*Data shown*:
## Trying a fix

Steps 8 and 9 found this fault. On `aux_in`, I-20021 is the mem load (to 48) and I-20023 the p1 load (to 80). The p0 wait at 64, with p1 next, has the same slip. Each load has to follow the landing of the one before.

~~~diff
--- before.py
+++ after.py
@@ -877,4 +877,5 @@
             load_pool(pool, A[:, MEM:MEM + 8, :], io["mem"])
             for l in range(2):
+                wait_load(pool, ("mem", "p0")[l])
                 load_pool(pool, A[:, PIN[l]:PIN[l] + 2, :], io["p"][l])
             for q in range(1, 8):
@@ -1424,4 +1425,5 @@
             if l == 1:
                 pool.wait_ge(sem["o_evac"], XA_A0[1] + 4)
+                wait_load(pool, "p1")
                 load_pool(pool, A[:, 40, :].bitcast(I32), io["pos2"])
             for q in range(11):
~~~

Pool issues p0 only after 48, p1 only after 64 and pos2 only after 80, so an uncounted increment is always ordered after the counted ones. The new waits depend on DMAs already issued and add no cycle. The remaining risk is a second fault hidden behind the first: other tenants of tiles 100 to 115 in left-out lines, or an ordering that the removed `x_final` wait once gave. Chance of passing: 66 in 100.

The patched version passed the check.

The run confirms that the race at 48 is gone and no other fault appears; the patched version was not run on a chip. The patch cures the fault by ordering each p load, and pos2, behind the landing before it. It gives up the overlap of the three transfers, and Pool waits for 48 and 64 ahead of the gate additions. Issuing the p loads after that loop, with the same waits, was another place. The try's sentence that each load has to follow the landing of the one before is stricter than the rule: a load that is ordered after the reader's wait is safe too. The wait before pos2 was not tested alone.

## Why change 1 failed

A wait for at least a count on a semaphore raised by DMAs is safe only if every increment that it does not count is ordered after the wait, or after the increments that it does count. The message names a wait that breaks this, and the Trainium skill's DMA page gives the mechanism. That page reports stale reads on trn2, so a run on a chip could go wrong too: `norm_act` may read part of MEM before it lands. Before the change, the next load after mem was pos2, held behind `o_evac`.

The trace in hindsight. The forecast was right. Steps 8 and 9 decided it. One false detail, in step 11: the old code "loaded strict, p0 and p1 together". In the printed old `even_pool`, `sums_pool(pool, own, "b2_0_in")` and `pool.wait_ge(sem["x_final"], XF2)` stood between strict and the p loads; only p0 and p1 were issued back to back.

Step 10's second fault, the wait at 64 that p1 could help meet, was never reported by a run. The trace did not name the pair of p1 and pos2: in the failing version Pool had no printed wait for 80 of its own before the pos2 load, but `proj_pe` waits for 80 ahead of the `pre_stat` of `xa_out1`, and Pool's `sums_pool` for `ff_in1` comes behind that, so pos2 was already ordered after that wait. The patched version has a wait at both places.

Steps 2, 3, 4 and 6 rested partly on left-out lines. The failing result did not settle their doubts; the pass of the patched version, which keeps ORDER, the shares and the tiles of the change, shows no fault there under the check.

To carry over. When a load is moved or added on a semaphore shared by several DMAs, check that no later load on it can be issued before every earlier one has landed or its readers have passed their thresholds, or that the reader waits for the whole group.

*Problem*:
Beginning with the first line of the listing above, please write out every line exactly until you reach the line that contains "## Why change 1 failed", and include that one too.

*Solution to this exercise*:
## Trying a fix

Steps 8 and 9 found this fault. On `aux_in`, I-20021 is the mem load (to 48) and I-20023 the p1 load (to 80). The p0 wait at 64, with p1 next, has the same slip. Each load has to follow the landing of the one before.

~~~diff
--- before.py
+++ after.py
@@ -877,4 +877,5 @@
             load_pool(pool, A[:, MEM:MEM + 8, :], io["mem"])
             for l in range(2):
+                wait_load(pool, ("mem", "p0")[l])
                 load_pool(pool, A[:, PIN[l]:PIN[l] + 2, :], io["p"][l])
             for q in range(1, 8):
@@ -1424,4 +1425,5 @@
             if l == 1:
                 pool.wait_ge(sem["o_evac"], XA_A0[1] + 4)
+                wait_load(pool, "p1")
                 load_pool(pool, A[:, 40, :].bitcast(I32), io["pos2"])
             for q in range(11):
~~~

Pool issues p0 only after 48, p1 only after 64 and pos2 only after 80, so an uncounted increment is always ordered after the counted ones. The new waits depend on DMAs already issued and add no cycle. The remaining risk is a second fault hidden behind the first: other tenants of tiles 100 to 115 in left-out lines, or an ordering that the removed `x_final` wait once gave. Chance of passing: 66 in 100.

The patched version passed the check.

The run confirms that the race at 48 is gone and no other fault appears; the patched version was not run on a chip. The patch cures the fault by ordering each p load, and pos2, behind the landing before it. It gives up the overlap of the three transfers, and Pool waits for 48 and 64 ahead of the gate additions. Issuing the p loads after that loop, with the same waits, was another place. The try's sentence that each load has to follow the landing of the one before is stricter than the rule: a load that is ordered after the reader's wait is safe too. The wait before pos2 was not tested alone.

## Why change 1 failed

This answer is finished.